> **WHAT TO WORK ON**: In the records below, pick out all lines containing the word "None".

> **SUPPLIED INFORMATION**:
- - - - - - -
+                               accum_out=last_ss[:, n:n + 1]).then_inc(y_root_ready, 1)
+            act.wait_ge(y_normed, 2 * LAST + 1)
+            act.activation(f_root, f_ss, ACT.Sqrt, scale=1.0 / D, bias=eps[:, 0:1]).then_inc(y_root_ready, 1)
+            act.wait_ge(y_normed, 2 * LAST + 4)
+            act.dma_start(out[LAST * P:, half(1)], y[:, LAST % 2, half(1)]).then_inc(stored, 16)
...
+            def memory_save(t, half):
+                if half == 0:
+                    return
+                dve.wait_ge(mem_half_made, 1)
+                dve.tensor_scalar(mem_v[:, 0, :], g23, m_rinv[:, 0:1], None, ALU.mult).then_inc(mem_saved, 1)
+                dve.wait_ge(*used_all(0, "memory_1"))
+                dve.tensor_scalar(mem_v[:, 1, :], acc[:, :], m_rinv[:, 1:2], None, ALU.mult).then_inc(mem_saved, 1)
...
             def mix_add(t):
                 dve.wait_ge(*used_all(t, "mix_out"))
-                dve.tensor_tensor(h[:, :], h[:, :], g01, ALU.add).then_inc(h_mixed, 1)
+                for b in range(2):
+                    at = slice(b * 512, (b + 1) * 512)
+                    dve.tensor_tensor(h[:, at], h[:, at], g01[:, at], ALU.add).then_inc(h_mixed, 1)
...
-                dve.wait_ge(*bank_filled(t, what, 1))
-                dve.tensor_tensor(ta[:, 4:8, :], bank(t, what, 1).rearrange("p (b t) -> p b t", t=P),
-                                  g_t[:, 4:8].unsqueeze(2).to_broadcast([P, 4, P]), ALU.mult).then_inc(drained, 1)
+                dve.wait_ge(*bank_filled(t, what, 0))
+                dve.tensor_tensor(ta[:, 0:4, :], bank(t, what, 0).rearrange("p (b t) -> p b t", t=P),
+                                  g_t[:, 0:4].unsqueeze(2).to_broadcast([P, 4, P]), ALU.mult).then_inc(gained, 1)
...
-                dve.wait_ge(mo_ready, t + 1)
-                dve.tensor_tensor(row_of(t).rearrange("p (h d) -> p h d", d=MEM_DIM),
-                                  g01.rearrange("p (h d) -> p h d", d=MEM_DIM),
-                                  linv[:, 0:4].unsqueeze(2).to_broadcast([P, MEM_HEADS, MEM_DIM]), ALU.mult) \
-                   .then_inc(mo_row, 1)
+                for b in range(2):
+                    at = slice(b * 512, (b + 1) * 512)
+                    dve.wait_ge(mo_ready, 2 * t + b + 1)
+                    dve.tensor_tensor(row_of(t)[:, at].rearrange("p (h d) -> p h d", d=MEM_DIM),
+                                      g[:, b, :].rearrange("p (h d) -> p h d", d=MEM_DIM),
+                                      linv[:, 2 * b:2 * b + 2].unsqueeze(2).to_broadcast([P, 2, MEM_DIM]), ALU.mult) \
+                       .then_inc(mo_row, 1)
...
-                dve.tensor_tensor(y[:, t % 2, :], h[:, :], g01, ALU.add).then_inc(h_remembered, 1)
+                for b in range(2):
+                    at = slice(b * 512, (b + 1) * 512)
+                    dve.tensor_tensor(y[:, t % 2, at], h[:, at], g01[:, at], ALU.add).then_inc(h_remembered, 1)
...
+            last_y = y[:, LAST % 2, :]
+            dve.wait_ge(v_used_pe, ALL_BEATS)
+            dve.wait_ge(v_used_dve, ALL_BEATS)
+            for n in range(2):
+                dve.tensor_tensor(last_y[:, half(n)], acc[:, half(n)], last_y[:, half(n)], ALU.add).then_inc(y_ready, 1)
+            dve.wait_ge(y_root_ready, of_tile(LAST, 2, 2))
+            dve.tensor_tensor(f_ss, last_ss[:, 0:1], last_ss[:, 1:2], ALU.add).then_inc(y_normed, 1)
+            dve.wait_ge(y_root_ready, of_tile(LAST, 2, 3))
- - - - - - -
> **FINISHED EXERCISE**:
+                dve.tensor_scalar(mem_v[:, 0, :], g23, m_rinv[:, 0:1], None, ALU.mult).then_inc(mem_saved, 1)
+                dve.tensor_scalar(mem_v[:, 1, :], acc[:, :], m_rinv[:, 1:2], None, ALU.mult).then_inc(mem_saved, 1)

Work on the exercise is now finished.